══ Supplied data

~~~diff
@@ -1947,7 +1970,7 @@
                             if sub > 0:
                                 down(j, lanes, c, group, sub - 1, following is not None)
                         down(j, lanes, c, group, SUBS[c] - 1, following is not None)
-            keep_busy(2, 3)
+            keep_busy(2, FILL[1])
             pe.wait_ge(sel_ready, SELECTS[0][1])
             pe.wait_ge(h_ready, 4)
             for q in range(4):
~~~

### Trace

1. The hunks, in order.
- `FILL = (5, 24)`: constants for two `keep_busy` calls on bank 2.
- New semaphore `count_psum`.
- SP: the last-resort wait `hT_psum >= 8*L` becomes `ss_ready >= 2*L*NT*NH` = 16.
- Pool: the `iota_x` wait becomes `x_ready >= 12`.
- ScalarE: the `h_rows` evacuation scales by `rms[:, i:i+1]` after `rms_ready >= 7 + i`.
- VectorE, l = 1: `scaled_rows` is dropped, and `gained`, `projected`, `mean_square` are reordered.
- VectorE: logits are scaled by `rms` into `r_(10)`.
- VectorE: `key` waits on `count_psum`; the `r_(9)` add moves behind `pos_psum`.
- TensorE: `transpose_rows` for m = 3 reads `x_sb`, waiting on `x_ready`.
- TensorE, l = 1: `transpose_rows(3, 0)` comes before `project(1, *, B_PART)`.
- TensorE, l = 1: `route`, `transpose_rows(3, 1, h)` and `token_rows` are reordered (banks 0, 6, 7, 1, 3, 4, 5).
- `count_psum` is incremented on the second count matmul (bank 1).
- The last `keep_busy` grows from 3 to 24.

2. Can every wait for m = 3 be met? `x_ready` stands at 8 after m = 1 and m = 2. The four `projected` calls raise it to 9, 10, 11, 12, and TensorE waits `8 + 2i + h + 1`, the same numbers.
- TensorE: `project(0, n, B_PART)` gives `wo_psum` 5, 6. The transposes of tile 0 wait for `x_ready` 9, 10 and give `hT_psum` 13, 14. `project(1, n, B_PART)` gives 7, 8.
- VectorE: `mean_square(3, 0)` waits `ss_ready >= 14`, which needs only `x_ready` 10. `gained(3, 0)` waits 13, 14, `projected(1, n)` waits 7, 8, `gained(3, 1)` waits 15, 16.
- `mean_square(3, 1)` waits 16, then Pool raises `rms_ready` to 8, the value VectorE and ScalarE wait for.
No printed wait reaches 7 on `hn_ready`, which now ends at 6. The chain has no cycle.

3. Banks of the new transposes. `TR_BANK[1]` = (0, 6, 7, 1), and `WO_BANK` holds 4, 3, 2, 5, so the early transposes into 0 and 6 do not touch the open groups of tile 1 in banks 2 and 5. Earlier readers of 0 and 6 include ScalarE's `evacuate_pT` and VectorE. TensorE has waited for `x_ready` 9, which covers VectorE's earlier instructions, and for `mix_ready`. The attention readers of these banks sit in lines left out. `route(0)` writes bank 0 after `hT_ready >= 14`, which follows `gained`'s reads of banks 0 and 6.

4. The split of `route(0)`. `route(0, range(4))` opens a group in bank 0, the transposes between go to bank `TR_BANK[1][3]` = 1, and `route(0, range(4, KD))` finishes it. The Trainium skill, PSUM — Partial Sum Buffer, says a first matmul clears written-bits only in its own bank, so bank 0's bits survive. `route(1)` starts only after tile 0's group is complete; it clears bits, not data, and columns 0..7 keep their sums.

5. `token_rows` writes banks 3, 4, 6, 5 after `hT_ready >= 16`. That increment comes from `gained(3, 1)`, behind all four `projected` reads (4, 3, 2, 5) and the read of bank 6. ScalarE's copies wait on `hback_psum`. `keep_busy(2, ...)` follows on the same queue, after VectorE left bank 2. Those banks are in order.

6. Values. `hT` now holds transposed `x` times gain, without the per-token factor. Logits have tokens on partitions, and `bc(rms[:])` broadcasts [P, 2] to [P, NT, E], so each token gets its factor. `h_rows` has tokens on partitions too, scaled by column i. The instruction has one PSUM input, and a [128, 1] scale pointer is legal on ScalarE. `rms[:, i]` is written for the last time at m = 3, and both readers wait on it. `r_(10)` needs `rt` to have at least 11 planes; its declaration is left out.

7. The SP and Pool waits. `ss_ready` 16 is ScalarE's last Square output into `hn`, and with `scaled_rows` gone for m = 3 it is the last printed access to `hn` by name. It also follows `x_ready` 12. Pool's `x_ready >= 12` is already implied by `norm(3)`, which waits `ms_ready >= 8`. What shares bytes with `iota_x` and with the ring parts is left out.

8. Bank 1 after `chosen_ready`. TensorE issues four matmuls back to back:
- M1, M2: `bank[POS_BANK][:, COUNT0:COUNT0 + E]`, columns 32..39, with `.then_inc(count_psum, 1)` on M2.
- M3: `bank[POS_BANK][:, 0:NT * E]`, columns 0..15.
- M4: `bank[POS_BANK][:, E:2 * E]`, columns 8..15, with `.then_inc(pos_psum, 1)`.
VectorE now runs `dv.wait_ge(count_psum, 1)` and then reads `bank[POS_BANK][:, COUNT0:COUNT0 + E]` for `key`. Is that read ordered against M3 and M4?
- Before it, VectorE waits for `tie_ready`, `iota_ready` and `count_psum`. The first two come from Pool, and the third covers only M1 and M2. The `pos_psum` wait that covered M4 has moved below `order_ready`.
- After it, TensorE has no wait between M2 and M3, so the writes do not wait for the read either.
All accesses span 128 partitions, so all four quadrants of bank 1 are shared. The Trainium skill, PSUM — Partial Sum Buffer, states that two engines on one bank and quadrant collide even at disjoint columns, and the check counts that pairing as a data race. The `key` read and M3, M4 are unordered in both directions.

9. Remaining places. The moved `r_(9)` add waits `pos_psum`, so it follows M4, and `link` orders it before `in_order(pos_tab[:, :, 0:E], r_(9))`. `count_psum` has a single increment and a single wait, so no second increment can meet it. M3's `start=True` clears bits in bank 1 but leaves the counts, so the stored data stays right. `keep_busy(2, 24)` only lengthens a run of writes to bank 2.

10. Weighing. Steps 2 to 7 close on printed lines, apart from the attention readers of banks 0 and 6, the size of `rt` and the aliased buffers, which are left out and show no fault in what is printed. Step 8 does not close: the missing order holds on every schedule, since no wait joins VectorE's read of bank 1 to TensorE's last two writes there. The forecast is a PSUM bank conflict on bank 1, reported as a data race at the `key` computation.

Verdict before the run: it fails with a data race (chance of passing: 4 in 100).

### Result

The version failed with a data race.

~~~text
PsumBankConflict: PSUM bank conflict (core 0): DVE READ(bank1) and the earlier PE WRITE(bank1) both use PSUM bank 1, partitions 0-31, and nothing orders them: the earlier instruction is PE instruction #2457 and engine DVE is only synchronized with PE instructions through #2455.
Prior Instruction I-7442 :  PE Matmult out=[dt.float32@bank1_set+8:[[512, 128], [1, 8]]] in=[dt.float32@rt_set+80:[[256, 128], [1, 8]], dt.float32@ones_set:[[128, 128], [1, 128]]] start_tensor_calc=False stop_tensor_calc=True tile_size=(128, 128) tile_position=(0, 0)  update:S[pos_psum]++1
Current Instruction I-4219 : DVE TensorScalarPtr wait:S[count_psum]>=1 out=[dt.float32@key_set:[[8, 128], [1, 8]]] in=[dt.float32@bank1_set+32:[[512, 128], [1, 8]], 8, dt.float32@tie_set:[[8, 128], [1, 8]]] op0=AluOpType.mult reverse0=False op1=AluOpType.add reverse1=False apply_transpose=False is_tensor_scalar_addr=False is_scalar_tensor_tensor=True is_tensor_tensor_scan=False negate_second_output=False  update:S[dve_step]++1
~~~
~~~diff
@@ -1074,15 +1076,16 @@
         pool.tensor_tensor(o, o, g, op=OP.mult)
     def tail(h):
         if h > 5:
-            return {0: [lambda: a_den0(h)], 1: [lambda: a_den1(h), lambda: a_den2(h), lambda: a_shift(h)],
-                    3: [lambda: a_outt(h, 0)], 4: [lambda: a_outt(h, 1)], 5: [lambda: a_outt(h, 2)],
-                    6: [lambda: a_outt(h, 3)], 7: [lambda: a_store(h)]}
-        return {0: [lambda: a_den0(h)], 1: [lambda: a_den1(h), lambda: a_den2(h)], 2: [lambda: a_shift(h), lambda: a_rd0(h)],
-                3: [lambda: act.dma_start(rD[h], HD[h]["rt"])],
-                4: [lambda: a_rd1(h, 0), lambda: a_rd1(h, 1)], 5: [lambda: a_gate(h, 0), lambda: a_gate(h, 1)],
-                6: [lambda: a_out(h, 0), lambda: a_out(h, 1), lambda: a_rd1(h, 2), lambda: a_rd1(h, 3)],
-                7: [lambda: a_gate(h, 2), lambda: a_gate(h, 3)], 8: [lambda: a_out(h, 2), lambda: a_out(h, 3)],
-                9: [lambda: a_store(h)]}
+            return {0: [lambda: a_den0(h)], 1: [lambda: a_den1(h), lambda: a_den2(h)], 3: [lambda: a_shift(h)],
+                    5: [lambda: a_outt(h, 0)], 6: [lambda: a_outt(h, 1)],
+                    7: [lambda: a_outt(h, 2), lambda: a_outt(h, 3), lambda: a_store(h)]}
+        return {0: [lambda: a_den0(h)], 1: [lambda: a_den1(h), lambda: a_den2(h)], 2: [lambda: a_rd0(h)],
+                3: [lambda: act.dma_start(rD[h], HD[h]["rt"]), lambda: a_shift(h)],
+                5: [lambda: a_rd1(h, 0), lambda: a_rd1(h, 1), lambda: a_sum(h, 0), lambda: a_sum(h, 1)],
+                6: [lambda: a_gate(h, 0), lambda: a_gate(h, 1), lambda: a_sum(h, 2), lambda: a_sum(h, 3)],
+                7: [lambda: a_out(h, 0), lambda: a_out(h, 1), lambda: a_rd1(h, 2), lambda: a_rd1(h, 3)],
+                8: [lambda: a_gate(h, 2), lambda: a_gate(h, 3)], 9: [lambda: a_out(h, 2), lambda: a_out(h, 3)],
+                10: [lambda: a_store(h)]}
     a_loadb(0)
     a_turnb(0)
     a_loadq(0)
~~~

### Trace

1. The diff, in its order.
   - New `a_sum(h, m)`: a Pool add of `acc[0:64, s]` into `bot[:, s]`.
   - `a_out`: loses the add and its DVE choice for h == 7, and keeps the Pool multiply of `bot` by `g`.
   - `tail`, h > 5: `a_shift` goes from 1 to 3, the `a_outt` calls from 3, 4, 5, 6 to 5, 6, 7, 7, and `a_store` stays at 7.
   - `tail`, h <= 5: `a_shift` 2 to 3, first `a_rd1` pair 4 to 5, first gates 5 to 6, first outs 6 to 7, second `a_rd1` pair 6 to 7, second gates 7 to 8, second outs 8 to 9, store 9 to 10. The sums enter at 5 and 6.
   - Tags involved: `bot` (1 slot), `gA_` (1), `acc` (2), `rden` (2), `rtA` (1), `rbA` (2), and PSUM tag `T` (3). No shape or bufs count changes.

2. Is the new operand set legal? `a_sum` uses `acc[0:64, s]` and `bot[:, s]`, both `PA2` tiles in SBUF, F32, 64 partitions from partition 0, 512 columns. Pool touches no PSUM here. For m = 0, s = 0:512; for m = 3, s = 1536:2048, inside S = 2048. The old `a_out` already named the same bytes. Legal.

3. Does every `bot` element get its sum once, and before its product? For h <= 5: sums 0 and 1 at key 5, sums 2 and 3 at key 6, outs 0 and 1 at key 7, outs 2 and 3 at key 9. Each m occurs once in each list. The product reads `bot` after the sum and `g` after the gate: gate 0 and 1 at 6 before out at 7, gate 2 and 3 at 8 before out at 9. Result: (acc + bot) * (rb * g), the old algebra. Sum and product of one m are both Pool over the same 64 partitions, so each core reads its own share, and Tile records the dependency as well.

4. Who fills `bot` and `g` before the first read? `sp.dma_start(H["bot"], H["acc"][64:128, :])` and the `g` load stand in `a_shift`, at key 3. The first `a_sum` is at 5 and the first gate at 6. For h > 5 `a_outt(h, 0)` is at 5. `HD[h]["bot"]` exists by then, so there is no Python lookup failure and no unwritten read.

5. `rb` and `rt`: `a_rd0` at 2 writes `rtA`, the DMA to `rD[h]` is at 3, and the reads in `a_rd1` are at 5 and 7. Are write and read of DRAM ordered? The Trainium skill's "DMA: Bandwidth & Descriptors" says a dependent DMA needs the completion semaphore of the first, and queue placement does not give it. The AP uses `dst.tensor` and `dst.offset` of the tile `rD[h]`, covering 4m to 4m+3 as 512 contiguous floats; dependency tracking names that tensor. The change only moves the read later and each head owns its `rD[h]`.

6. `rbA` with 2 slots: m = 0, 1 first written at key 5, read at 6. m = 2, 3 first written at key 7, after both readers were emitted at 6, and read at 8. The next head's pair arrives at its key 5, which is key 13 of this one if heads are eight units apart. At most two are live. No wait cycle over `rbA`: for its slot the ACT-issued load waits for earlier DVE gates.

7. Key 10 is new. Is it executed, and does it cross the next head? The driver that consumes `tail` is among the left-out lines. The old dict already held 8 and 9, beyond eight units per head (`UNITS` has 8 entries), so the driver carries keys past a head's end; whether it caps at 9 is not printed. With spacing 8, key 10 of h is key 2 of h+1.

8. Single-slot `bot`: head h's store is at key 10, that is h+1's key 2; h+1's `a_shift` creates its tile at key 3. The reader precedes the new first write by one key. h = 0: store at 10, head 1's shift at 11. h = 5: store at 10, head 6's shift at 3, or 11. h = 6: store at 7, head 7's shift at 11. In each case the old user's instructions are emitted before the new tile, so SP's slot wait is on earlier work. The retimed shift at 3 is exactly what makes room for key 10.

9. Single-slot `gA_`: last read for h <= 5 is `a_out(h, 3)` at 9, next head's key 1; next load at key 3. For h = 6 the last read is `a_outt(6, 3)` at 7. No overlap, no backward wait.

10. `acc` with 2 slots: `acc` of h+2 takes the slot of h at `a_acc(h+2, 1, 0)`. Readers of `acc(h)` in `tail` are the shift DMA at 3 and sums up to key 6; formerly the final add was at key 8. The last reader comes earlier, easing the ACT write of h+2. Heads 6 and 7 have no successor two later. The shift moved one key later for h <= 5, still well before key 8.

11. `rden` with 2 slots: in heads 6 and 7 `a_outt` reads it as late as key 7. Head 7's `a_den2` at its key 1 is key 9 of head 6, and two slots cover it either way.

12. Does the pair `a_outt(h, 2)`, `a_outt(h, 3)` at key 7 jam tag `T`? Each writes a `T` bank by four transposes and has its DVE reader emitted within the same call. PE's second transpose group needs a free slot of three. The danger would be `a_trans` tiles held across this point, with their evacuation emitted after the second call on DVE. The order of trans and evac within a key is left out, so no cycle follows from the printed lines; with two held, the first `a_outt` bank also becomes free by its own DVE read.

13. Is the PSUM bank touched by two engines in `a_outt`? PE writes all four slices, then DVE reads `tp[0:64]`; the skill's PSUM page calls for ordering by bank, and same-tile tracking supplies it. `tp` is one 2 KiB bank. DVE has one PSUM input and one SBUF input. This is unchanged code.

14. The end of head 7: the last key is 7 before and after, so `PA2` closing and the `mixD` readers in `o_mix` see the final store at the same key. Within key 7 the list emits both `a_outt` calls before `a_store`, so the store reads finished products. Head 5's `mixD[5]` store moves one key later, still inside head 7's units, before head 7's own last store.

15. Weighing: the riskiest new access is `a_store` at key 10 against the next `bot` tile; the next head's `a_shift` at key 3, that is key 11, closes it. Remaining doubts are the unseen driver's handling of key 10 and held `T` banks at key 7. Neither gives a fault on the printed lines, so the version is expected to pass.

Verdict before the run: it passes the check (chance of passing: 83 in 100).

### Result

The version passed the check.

════

> **Task objective**:
In the records, which lines mention the word "Verdict"? Copy those lines.

> **Finished exercise**:
Verdict before the run: it fails with a data race (chance of passing: 4 in 100).
Verdict before the run: it passes the check (chance of passing: 83 in 100).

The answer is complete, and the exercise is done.